Data shown Start Marker
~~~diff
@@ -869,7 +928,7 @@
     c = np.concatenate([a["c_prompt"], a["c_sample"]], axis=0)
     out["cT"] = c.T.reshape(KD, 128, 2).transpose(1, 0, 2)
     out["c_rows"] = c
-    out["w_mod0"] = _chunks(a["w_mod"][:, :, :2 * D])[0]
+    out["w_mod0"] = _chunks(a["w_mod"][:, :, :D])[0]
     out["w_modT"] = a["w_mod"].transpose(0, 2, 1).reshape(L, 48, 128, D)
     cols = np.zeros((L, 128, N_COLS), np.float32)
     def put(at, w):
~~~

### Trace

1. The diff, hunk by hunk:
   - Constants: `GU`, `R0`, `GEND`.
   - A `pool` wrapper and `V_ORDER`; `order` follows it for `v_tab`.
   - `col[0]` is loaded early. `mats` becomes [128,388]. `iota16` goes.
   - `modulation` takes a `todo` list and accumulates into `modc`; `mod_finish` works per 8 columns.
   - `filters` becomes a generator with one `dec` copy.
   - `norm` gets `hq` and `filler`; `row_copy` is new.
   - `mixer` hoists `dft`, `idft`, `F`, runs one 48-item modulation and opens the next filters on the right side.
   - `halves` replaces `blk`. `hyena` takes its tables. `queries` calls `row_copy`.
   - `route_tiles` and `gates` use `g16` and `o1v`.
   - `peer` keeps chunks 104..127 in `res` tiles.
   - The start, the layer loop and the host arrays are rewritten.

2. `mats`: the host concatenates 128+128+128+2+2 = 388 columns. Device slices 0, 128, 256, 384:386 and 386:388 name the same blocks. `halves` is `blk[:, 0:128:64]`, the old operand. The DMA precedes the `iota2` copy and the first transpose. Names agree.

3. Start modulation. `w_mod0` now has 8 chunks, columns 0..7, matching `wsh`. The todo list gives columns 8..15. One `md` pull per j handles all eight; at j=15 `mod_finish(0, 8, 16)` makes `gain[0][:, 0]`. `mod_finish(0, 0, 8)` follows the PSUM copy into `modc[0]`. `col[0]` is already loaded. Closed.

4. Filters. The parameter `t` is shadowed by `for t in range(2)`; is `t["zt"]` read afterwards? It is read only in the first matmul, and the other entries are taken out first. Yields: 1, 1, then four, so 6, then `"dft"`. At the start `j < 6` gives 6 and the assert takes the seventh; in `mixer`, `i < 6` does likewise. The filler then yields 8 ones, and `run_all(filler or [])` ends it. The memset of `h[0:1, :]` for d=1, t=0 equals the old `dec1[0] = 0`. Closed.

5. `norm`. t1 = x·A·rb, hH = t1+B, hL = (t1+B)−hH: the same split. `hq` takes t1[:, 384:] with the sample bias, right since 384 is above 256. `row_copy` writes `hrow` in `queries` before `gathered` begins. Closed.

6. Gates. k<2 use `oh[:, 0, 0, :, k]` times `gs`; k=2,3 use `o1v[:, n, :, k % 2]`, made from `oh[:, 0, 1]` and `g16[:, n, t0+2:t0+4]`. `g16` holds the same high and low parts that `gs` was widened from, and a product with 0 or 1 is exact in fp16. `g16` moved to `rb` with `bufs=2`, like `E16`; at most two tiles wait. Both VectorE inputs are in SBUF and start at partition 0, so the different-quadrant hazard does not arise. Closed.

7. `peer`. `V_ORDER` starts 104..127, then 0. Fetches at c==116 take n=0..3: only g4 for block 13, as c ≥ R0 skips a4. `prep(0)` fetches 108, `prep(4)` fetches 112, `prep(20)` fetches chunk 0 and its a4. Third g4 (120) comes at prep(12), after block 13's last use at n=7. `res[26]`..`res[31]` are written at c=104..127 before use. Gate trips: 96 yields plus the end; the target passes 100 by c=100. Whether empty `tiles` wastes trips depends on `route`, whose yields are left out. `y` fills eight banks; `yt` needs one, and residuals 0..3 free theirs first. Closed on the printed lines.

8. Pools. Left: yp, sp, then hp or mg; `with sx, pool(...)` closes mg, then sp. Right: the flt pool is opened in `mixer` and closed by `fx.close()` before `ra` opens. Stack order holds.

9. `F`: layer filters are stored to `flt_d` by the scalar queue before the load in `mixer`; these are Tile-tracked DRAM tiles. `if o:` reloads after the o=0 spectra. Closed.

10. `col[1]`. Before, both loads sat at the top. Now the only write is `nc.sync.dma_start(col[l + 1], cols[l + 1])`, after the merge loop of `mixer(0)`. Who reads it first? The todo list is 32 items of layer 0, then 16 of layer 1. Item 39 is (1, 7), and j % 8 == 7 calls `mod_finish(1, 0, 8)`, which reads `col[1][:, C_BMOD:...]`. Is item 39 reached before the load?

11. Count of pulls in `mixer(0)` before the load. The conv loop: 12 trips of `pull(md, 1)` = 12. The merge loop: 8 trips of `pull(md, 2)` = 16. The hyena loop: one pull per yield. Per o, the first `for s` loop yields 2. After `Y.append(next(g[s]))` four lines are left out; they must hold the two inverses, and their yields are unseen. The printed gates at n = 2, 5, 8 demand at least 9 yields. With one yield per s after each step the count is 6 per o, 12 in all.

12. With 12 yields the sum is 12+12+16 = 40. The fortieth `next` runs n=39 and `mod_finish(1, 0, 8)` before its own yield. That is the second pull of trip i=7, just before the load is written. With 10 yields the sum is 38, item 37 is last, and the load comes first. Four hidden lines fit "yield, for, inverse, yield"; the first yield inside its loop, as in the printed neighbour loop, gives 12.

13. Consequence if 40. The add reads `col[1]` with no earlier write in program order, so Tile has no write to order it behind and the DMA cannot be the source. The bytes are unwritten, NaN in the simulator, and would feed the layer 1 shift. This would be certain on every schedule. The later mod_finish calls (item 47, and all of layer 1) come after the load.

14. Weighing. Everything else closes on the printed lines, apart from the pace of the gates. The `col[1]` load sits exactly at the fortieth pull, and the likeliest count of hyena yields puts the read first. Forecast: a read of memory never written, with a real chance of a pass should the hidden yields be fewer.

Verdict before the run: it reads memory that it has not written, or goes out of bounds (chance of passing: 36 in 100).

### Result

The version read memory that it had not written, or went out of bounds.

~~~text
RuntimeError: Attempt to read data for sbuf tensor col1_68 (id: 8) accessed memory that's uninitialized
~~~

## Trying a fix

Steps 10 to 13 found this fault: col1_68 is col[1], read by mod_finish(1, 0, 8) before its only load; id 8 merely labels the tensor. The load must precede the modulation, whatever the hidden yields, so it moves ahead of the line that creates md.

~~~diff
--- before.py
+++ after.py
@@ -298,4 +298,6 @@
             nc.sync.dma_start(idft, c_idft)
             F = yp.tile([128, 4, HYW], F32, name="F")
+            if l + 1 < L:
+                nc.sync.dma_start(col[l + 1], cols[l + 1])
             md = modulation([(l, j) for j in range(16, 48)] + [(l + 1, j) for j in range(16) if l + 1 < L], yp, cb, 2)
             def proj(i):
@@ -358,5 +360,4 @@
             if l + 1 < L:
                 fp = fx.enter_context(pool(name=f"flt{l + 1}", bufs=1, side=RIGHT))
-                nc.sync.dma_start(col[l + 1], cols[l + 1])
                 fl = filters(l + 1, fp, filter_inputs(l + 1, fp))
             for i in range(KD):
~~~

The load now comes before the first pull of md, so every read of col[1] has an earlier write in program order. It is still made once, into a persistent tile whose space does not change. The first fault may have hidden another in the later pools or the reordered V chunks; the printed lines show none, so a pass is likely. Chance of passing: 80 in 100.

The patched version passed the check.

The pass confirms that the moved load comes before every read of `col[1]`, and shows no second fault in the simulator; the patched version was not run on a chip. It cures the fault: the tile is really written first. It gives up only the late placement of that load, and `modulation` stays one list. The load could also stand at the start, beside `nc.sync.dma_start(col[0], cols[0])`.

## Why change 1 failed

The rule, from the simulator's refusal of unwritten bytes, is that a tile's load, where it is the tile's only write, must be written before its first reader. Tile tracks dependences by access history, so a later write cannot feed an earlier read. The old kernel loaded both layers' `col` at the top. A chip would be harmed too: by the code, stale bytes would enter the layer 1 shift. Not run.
Data shown End Marker
» **Exercise**:
Stop at the line containing "3. Start modulation.". Please print exactly every line before it from the start of the records, plus that line itself, and nothing else.

» **Solved problem**:
~~~diff
@@ -869,7 +928,7 @@
     c = np.concatenate([a["c_prompt"], a["c_sample"]], axis=0)
     out["cT"] = c.T.reshape(KD, 128, 2).transpose(1, 0, 2)
     out["c_rows"] = c
-    out["w_mod0"] = _chunks(a["w_mod"][:, :, :2 * D])[0]
+    out["w_mod0"] = _chunks(a["w_mod"][:, :, :D])[0]
     out["w_modT"] = a["w_mod"].transpose(0, 2, 1).reshape(L, 48, 128, D)
     cols = np.zeros((L, 128, N_COLS), np.float32)
     def put(at, w):
~~~

### Trace

1. The diff, hunk by hunk:
   - Constants: `GU`, `R0`, `GEND`.
   - A `pool` wrapper and `V_ORDER`; `order` follows it for `v_tab`.
   - `col[0]` is loaded early. `mats` becomes [128,388]. `iota16` goes.
   - `modulation` takes a `todo` list and accumulates into `modc`; `mod_finish` works per 8 columns.
   - `filters` becomes a generator with one `dec` copy.
   - `norm` gets `hq` and `filler`; `row_copy` is new.
   - `mixer` hoists `dft`, `idft`, `F`, runs one 48-item modulation and opens the next filters on the right side.
   - `halves` replaces `blk`. `hyena` takes its tables. `queries` calls `row_copy`.
   - `route_tiles` and `gates` use `g16` and `o1v`.
   - `peer` keeps chunks 104..127 in `res` tiles.
   - The start, the layer loop and the host arrays are rewritten.

2. `mats`: the host concatenates 128+128+128+2+2 = 388 columns. Device slices 0, 128, 256, 384:386 and 386:388 name the same blocks. `halves` is `blk[:, 0:128:64]`, the old operand. The DMA precedes the `iota2` copy and the first transpose. Names agree.

3. Start modulation. `w_mod0` now has 8 chunks, columns 0..7, matching `wsh`. The todo list gives columns 8..15. One `md` pull per j handles all eight; at j=15 `mod_finish(0, 8, 16)` makes `gain[0][:, 0]`. `mod_finish(0, 0, 8)` follows the PSUM copy into `modc[0]`. `col[0]` is already loaded. Closed.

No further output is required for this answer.